**Exercise instructions:** Look through the listing below, and wherever a line has the string "stands", copy it.

**Records to use:**

━━━━━━━━━━━━━━━━

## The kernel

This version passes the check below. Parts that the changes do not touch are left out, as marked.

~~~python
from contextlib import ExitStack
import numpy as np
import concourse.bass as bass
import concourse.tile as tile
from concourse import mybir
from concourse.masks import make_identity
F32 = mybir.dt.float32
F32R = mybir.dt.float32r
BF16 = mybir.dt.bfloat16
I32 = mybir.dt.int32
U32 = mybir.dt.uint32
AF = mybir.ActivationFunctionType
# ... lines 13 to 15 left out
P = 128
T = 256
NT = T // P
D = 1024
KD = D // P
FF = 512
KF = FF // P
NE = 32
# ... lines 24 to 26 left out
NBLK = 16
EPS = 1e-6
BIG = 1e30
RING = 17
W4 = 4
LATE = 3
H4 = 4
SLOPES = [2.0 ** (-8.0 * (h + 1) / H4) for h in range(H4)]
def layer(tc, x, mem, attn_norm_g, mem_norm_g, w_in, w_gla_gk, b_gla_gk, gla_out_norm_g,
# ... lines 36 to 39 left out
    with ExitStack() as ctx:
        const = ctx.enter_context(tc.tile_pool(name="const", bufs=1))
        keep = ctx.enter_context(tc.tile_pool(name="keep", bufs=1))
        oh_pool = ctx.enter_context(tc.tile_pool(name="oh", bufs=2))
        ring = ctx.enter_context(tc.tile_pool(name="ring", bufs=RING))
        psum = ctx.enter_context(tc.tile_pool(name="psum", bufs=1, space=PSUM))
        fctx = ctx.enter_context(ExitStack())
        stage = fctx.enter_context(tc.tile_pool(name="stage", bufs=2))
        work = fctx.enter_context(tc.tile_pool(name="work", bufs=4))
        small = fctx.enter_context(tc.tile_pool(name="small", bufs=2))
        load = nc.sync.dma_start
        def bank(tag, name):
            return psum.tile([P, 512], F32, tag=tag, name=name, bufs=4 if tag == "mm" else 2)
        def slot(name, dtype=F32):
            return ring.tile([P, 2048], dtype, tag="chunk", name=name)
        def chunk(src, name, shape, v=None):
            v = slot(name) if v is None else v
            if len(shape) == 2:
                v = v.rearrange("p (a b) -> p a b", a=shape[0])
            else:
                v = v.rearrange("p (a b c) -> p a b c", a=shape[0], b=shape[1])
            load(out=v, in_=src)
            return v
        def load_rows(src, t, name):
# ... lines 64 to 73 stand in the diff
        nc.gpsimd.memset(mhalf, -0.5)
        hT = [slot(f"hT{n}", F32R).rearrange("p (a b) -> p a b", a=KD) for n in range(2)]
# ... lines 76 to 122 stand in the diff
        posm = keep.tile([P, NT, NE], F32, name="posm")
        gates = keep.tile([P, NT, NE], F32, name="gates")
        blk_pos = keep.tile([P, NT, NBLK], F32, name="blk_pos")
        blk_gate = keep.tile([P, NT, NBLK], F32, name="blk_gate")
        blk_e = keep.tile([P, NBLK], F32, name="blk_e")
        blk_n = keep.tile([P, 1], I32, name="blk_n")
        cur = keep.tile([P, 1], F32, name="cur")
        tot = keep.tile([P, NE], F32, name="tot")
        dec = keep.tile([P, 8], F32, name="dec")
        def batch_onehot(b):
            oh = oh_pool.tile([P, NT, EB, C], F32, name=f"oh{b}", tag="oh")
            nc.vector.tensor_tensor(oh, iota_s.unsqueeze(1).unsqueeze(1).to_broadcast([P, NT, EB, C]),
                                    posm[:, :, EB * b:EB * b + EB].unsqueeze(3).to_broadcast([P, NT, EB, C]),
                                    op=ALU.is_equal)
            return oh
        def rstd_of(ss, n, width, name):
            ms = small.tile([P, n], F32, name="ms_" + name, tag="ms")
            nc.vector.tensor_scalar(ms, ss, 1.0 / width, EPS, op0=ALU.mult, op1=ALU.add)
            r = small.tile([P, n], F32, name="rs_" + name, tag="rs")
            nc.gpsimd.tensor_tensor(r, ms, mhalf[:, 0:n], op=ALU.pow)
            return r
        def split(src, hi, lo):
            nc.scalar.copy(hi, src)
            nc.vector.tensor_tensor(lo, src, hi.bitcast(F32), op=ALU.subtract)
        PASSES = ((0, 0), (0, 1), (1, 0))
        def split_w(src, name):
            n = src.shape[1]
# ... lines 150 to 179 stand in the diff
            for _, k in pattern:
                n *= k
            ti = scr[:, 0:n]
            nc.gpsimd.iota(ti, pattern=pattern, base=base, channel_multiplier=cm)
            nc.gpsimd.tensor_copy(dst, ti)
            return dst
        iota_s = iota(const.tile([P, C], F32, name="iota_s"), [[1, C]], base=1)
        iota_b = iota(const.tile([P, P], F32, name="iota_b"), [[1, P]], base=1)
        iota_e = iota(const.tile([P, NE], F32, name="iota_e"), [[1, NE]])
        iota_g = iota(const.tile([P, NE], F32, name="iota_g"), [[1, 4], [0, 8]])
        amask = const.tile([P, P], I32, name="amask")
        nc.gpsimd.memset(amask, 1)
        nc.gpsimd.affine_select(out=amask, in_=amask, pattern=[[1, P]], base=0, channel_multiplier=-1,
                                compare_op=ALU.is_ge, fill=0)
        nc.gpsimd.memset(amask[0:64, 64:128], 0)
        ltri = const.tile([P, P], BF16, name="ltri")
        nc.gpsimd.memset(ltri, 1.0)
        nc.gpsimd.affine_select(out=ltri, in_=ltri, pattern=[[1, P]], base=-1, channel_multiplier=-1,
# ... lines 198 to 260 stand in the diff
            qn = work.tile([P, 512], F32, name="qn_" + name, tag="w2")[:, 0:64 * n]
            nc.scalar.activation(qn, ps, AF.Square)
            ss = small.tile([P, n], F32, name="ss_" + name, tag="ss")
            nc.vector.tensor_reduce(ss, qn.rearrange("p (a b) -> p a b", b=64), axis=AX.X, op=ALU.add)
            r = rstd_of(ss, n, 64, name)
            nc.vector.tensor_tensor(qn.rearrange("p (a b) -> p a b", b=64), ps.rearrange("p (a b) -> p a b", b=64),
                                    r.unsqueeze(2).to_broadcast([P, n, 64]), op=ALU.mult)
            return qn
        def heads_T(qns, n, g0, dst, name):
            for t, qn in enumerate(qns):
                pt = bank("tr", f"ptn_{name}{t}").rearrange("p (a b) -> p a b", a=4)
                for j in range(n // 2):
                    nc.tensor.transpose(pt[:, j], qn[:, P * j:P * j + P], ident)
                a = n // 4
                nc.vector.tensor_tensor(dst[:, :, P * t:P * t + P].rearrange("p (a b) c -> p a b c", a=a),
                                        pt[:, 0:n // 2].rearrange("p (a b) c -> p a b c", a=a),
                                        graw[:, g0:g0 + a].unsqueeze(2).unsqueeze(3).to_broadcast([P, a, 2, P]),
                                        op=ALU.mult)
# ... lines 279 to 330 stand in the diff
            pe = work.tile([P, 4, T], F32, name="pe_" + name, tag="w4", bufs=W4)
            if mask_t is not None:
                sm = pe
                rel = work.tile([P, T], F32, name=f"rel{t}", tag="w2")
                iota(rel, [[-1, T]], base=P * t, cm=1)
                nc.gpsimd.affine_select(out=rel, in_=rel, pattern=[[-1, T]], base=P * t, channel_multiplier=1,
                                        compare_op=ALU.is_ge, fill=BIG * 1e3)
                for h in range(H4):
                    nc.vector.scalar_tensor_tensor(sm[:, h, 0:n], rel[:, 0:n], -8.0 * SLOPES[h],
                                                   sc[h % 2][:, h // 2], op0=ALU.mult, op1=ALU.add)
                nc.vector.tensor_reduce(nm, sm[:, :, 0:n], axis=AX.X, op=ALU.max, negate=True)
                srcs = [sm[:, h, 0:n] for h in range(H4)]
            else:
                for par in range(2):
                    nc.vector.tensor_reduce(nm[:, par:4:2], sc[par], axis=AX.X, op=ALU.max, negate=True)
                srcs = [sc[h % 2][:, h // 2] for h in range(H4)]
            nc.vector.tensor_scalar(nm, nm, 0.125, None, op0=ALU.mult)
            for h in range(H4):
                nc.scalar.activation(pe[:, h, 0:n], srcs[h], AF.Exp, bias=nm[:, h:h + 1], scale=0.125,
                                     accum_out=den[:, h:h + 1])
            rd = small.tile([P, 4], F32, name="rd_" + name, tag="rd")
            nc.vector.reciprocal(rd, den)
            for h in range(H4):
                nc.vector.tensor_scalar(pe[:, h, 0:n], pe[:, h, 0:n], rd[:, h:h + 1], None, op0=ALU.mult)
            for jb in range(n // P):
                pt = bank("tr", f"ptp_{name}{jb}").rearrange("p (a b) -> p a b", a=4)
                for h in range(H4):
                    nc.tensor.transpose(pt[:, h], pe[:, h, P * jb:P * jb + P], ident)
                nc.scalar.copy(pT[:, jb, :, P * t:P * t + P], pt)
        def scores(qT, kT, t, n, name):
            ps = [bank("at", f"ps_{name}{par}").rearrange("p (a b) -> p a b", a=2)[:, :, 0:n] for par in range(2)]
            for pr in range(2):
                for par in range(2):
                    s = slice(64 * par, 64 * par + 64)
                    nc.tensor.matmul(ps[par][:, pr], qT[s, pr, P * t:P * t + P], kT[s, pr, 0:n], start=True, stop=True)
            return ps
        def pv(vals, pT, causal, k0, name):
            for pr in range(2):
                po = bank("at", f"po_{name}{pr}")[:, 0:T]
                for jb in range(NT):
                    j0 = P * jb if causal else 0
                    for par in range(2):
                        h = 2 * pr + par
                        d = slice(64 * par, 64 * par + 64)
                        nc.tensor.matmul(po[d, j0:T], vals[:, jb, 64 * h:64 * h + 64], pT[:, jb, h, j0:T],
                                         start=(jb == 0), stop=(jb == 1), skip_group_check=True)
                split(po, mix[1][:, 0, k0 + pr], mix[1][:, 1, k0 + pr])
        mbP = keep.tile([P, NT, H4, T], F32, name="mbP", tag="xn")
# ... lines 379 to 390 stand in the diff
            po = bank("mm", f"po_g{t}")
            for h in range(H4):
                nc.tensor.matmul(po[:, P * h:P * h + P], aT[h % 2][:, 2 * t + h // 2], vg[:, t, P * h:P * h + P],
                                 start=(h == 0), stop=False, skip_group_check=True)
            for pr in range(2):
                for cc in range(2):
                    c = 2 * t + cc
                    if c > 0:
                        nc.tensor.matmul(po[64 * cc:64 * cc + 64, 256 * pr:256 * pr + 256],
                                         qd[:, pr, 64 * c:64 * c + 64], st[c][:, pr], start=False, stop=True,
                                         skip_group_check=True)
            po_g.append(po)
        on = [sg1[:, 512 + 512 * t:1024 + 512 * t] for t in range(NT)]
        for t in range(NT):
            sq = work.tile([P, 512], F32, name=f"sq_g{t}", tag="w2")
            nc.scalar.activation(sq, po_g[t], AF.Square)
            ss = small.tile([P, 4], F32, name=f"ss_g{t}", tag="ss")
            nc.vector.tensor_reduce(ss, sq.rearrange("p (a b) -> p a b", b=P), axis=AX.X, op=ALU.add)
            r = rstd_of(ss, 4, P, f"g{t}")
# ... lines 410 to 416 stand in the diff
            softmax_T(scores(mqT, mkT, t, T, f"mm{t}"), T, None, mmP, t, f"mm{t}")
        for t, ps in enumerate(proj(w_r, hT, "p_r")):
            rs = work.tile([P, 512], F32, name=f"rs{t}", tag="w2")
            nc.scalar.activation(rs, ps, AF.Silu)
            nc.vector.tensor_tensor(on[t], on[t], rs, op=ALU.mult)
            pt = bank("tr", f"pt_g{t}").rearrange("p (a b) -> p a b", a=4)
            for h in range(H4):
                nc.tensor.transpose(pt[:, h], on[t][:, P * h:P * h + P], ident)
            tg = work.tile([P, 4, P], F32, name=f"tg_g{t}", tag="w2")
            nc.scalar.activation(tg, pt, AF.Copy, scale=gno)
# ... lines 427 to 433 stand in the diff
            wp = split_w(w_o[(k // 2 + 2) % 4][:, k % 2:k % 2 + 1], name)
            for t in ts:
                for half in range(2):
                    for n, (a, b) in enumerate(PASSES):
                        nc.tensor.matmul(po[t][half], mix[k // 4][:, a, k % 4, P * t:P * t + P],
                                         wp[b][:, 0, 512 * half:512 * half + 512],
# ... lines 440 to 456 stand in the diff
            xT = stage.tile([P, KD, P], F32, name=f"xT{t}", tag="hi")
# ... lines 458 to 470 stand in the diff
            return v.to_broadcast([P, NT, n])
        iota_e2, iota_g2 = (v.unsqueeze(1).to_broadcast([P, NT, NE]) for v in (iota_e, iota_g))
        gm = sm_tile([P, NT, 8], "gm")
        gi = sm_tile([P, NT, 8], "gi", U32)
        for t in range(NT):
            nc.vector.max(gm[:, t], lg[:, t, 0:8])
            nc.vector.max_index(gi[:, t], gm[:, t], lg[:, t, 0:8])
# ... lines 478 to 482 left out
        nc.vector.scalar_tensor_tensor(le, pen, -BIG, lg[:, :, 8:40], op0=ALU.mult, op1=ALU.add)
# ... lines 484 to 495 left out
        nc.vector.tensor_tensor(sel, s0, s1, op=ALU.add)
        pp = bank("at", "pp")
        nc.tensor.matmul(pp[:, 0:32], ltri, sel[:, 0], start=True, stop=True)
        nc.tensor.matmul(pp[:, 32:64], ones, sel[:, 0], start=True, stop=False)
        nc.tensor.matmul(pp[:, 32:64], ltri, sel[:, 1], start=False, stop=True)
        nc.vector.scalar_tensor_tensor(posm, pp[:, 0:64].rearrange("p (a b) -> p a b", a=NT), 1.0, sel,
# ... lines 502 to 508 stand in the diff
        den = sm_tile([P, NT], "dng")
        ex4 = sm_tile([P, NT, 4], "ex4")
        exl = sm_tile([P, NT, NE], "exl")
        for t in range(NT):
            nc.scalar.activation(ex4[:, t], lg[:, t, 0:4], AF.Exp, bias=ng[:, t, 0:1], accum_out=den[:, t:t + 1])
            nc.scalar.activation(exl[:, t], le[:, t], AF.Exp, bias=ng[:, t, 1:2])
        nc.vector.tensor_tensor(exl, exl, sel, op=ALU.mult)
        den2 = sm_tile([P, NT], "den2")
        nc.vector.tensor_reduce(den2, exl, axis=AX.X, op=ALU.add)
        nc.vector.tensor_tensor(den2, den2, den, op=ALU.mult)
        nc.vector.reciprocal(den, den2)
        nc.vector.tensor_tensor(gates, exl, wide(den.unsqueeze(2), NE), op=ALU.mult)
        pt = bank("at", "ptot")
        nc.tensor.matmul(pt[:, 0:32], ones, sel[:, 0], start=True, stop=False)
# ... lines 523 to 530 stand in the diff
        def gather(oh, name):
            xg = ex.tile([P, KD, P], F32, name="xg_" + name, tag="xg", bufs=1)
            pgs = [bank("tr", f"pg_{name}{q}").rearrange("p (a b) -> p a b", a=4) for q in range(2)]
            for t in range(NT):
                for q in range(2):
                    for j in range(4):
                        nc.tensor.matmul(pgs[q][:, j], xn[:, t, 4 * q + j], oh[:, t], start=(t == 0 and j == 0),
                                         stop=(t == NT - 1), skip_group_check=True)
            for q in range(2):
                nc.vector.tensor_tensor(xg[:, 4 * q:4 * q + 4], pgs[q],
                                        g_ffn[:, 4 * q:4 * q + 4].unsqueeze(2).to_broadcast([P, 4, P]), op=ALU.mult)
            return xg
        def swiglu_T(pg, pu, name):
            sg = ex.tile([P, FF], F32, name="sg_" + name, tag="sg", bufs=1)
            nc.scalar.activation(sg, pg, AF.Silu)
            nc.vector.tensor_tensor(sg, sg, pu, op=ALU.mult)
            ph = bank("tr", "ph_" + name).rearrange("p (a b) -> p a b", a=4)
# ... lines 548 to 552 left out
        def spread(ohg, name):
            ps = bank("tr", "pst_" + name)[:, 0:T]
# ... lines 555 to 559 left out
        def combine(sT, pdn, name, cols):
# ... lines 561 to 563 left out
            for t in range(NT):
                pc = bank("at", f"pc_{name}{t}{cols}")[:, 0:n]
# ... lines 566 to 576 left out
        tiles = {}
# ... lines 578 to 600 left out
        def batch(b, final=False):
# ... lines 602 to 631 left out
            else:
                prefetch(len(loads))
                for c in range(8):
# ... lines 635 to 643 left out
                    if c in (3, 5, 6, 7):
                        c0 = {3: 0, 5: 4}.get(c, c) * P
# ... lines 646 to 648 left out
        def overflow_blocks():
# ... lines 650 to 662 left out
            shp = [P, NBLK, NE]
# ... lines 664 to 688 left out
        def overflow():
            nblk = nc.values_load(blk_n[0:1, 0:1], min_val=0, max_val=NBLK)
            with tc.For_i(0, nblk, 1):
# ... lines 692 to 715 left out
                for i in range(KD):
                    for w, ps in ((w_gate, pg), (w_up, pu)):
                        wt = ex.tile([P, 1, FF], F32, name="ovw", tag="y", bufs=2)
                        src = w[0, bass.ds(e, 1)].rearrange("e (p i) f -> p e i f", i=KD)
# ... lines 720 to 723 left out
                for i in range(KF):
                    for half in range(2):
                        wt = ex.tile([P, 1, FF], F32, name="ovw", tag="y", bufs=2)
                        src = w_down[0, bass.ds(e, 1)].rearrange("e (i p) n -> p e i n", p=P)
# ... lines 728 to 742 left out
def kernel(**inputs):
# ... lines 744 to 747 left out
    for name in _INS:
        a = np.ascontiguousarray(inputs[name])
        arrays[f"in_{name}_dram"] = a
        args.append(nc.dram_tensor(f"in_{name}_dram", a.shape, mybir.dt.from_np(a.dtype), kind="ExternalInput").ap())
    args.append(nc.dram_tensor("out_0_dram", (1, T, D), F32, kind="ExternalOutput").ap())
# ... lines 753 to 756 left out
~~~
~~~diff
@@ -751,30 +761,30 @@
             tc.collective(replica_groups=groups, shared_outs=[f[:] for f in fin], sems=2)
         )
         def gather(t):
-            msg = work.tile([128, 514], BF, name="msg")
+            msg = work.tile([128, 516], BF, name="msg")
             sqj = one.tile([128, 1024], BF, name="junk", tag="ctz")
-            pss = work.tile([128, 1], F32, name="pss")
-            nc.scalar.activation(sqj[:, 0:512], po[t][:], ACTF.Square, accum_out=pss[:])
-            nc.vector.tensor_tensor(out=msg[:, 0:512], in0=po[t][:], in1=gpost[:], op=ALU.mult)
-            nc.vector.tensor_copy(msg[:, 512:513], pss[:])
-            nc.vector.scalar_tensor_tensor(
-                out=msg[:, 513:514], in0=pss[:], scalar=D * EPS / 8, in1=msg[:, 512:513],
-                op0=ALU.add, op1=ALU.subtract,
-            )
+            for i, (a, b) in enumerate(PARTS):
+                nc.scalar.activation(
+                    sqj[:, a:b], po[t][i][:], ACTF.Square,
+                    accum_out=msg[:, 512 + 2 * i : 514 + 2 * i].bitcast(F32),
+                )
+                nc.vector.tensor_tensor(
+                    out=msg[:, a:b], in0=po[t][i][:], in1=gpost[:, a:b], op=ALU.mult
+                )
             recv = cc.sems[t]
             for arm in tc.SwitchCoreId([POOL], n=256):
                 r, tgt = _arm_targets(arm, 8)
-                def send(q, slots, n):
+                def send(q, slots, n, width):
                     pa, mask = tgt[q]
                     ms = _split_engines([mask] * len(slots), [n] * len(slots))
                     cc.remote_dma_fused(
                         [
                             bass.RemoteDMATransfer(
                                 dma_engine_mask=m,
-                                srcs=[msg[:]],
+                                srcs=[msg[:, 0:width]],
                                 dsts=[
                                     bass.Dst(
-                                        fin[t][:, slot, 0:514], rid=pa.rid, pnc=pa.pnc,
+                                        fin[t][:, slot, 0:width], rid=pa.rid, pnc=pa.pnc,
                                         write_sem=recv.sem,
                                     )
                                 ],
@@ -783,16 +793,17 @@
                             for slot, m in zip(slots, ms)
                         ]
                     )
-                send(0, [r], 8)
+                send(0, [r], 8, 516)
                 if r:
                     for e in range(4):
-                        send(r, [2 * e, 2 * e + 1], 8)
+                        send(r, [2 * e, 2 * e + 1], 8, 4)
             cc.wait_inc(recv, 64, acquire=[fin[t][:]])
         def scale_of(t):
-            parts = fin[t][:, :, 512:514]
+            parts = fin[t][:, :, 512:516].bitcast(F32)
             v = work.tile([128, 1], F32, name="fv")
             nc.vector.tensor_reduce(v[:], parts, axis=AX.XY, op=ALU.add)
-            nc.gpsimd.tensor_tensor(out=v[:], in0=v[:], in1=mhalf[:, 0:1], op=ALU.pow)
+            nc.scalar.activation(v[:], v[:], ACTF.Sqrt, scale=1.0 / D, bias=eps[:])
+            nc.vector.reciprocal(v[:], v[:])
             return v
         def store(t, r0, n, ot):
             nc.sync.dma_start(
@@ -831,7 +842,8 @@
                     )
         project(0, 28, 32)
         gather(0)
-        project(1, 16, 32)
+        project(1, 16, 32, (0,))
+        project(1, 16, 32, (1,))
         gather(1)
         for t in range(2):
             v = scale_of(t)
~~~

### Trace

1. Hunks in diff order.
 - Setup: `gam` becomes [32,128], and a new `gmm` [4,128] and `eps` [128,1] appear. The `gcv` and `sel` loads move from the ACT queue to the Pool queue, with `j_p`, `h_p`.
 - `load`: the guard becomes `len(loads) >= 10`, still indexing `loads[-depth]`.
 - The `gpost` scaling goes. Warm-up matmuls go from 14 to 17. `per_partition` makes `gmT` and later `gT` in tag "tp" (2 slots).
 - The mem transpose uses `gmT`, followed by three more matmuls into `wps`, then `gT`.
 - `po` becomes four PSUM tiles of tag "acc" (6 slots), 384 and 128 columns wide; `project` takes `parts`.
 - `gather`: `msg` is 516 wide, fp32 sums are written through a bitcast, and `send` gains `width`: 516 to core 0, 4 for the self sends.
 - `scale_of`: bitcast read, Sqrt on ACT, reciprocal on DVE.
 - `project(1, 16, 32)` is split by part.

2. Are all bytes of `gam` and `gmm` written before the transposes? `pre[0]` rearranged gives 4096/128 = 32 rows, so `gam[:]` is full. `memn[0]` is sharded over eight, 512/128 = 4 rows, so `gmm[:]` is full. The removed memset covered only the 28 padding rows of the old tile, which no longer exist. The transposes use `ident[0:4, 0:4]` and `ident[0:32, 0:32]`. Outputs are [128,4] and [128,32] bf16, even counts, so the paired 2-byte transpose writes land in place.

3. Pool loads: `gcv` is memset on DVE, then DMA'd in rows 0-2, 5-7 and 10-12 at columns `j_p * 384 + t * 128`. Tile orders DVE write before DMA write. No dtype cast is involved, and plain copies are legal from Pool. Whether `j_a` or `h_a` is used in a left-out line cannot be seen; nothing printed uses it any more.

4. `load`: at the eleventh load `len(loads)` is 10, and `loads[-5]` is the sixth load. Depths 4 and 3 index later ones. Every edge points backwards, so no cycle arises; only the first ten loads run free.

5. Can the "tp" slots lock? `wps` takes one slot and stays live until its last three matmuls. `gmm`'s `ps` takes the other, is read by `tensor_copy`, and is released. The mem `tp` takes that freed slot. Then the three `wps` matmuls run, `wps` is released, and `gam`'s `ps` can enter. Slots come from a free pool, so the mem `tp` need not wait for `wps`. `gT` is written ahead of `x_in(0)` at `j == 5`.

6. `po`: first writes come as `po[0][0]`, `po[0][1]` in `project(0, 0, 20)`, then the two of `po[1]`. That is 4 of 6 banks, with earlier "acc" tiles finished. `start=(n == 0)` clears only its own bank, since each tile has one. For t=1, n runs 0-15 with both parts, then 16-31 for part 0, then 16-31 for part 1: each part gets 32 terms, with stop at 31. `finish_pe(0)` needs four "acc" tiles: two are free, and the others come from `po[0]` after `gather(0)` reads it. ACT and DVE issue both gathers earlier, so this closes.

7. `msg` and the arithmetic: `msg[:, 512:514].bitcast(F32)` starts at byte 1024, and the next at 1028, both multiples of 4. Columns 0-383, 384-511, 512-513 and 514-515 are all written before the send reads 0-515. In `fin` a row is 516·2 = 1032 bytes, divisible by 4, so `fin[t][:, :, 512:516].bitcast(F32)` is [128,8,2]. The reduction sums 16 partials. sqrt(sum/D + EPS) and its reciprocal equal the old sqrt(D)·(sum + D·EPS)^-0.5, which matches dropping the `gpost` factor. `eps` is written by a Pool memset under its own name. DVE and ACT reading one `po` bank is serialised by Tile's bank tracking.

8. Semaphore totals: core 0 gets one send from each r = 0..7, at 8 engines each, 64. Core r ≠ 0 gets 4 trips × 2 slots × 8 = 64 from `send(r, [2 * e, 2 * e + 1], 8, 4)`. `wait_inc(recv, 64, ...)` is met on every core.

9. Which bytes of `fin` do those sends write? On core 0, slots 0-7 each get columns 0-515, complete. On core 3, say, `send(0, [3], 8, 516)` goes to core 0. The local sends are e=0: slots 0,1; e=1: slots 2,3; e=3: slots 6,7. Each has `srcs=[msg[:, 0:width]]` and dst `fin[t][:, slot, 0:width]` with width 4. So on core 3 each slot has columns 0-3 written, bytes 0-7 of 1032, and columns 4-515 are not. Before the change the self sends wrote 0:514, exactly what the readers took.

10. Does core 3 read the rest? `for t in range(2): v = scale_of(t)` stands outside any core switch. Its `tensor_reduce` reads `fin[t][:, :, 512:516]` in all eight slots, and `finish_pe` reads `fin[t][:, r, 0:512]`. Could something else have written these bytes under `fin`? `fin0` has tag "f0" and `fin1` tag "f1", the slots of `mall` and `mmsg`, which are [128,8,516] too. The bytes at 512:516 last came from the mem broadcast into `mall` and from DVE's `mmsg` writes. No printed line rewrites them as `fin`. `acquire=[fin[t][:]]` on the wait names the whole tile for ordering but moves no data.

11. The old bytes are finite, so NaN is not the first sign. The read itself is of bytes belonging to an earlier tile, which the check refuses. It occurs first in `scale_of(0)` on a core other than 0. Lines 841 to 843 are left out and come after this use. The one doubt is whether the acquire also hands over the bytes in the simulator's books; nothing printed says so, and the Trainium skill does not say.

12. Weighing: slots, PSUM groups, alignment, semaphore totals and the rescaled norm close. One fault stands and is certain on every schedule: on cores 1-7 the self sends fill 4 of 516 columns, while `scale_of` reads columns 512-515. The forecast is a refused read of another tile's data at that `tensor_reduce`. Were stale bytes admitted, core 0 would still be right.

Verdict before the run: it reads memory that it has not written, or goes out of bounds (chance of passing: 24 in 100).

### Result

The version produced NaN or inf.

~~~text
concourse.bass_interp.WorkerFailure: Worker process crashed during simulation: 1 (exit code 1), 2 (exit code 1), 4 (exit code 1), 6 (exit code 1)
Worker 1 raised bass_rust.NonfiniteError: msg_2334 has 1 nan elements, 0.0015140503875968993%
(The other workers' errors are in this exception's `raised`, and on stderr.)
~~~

━━━━━━━━━━━━━━━━

**Answer below:**
10. Does core 3 read the rest? `for t in range(2): v = scale_of(t)` stands outside any core switch. Its `tensor_reduce` reads `fin[t][:, :, 512:516]` in all eight slots, and `finish_pe` reads `fin[t][:, r, 0:512]`. Could something else have written these bytes under `fin`? `fin0` has tag "f0" and `fin1` tag "f1", the slots of `mall` and `mmsg`, which are [128,8,516] too. The bytes at 512:516 last came from the mem broadcast into `mall` and from DVE's `mmsg` writes. No printed line rewrites them as `fin`. `acquire=[fin[t][:]]` on the wait names the whole tile for ordering but moves no data.
12. Weighing: slots, PSUM groups, alignment, semaphore totals and the rescaled norm close. One fault stands and is certain on every schedule: on cores 1-7 the self sends fill 4 of 516 columns, while `scale_of` reads columns 512-515. The forecast is a refused read of another tile's data at that `tensor_reduce`. Were stale bytes admitted, core 0 would still be right.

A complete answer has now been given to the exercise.